◆ **ACTION ITEM**:
Below this line is the material. Write out only its lines from the one containing "- Vector: column" through the one containing "places for 22.", both kept, exactly.

%%

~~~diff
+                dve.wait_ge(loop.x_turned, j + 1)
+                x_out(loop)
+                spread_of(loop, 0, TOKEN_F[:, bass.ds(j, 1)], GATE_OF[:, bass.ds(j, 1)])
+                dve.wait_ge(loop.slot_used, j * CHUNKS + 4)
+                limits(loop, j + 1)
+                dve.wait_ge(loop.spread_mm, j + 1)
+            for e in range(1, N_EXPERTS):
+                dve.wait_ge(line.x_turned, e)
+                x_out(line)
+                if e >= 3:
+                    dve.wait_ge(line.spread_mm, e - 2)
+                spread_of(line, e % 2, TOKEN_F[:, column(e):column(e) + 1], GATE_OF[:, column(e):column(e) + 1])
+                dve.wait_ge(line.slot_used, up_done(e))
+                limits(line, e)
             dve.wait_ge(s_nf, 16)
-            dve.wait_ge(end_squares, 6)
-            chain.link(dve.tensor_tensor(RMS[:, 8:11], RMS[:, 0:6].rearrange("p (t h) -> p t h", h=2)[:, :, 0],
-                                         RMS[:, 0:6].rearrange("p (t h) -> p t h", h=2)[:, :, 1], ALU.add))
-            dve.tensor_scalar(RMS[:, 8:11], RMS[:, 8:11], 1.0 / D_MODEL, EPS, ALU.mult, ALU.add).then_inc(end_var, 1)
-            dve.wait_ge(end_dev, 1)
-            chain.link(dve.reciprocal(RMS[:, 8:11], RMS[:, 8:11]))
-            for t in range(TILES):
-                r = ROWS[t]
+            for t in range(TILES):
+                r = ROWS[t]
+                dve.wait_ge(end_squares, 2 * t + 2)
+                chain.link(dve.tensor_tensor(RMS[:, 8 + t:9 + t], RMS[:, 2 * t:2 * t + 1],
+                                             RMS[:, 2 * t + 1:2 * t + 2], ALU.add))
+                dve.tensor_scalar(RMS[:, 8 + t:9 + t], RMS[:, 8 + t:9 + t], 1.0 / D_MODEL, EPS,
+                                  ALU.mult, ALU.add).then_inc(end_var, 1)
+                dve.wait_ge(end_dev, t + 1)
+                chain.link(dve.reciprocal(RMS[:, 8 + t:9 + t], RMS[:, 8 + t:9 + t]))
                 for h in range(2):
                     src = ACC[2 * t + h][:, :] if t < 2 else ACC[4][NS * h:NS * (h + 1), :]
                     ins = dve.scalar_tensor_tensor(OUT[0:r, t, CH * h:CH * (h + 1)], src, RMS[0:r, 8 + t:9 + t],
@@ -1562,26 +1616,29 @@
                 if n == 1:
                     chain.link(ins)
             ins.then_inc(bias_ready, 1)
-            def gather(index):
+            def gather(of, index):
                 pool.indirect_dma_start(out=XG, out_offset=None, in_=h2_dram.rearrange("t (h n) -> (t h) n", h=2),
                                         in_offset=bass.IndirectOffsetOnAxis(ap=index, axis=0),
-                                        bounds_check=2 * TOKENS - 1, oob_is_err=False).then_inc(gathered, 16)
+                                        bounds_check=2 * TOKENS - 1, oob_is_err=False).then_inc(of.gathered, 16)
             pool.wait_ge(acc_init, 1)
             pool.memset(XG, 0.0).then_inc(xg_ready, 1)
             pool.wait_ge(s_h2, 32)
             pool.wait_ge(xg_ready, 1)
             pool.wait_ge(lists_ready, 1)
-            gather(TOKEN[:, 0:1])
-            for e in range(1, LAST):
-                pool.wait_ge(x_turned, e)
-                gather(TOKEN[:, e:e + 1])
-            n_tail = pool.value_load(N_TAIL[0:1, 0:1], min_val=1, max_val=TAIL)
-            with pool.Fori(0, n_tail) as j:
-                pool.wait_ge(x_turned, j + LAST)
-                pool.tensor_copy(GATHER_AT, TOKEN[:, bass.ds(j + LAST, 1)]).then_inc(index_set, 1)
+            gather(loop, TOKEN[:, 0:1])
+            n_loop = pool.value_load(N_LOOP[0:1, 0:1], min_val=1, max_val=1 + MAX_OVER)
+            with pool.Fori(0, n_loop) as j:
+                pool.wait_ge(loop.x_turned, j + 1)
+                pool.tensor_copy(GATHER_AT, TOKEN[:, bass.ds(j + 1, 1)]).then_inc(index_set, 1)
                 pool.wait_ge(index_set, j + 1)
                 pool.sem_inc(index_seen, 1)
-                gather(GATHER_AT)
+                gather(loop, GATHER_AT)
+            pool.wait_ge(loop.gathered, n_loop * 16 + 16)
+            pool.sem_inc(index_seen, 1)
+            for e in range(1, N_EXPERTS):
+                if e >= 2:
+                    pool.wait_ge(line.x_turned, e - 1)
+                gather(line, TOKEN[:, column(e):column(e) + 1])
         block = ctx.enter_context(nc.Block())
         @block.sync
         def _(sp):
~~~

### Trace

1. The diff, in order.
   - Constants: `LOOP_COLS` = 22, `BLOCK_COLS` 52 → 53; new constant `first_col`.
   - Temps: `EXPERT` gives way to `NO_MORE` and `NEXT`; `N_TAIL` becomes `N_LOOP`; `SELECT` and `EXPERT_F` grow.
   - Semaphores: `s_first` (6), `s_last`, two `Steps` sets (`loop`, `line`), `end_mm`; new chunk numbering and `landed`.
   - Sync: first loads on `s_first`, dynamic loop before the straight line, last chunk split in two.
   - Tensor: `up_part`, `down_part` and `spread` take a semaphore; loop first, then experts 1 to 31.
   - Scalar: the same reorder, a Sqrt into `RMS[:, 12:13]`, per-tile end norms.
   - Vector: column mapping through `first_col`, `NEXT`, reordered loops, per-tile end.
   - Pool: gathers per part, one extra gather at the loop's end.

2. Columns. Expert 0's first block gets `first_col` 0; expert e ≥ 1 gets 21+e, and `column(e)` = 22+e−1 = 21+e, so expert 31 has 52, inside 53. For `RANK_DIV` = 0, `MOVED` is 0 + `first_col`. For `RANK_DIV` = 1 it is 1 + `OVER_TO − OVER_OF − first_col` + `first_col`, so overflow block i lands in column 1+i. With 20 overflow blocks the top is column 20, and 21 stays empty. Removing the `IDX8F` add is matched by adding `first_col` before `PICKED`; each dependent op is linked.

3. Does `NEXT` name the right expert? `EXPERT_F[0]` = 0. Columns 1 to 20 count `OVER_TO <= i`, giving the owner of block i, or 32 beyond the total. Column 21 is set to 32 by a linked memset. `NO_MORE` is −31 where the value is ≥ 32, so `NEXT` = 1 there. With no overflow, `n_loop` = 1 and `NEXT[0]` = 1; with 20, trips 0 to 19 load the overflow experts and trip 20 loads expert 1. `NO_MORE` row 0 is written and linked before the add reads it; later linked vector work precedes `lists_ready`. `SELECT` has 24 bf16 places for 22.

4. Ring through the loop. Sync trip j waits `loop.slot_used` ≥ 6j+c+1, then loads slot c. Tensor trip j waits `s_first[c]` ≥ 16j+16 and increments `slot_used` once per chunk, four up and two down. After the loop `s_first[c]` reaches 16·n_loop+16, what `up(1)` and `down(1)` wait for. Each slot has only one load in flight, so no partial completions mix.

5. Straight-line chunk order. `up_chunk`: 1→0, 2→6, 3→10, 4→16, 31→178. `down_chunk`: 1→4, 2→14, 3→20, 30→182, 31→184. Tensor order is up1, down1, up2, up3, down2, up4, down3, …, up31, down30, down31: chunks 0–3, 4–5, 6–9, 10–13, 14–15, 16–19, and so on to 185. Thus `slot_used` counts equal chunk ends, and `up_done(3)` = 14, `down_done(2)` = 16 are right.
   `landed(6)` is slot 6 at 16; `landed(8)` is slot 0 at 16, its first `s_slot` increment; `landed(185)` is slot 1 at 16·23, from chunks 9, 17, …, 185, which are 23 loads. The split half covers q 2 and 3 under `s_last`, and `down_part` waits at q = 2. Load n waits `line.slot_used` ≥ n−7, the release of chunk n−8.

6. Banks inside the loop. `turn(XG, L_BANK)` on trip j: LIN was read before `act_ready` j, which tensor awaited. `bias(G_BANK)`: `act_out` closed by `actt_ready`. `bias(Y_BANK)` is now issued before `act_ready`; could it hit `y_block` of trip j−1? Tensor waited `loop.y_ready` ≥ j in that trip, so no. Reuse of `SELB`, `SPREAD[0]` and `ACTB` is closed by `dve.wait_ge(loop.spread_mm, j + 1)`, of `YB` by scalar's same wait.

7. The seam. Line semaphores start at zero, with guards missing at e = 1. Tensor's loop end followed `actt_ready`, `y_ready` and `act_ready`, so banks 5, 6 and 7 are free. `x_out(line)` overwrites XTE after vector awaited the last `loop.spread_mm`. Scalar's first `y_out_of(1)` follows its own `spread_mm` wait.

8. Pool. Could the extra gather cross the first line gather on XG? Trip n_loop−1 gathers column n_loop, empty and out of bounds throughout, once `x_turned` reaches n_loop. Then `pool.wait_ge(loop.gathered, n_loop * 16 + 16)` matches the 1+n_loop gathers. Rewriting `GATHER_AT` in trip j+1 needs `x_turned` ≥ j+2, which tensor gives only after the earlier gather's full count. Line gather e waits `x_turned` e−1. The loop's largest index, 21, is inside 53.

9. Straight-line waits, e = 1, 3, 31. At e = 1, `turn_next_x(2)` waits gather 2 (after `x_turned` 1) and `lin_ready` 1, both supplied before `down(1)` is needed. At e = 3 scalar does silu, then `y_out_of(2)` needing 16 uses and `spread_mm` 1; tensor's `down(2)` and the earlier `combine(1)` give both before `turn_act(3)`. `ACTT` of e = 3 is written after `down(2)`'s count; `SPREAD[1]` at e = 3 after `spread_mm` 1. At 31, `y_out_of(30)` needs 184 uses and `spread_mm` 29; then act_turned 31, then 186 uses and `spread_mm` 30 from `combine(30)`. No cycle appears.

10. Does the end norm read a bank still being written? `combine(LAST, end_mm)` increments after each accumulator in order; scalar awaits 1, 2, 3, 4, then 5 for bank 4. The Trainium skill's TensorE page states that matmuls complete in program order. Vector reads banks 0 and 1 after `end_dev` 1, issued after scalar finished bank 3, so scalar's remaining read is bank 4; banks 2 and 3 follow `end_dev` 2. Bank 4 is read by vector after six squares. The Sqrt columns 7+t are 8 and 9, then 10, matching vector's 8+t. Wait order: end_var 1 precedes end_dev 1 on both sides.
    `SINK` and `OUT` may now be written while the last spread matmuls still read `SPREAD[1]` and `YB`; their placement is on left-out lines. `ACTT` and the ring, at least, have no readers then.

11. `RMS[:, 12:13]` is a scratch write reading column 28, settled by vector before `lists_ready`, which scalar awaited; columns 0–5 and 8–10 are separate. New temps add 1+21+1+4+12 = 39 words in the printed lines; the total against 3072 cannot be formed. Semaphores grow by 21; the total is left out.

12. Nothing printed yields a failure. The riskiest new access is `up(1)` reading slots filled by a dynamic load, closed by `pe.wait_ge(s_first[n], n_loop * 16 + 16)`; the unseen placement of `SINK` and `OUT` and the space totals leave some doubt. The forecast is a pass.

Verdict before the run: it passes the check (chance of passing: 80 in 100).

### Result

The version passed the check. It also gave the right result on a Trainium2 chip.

%%

◆ **RESULT BELOW**:
   - Vector: column mapping through `first_col`, `NEXT`, reordered loops, per-tile end.
   - Pool: gathers per part, one extra gather at the loop's end.

2. Columns. Expert 0's first block gets `first_col` 0; expert e ≥ 1 gets 21+e, and `column(e)` = 22+e−1 = 21+e, so expert 31 has 52, inside 53. For `RANK_DIV` = 0, `MOVED` is 0 + `first_col`. For `RANK_DIV` = 1 it is 1 + `OVER_TO − OVER_OF − first_col` + `first_col`, so overflow block i lands in column 1+i. With 20 overflow blocks the top is column 20, and 21 stays empty. Removing the `IDX8F` add is matched by adding `first_col` before `PICKED`; each dependent op is linked.

3. Does `NEXT` name the right expert? `EXPERT_F[0]` = 0. Columns 1 to 20 count `OVER_TO <= i`, giving the owner of block i, or 32 beyond the total. Column 21 is set to 32 by a linked memset. `NO_MORE` is −31 where the value is ≥ 32, so `NEXT` = 1 there. With no overflow, `n_loop` = 1 and `NEXT[0]` = 1; with 20, trips 0 to 19 load the overflow experts and trip 20 loads expert 1. `NO_MORE` row 0 is written and linked before the add reads it; later linked vector work precedes `lists_ready`. `SELECT` has 24 bf16 places for 22.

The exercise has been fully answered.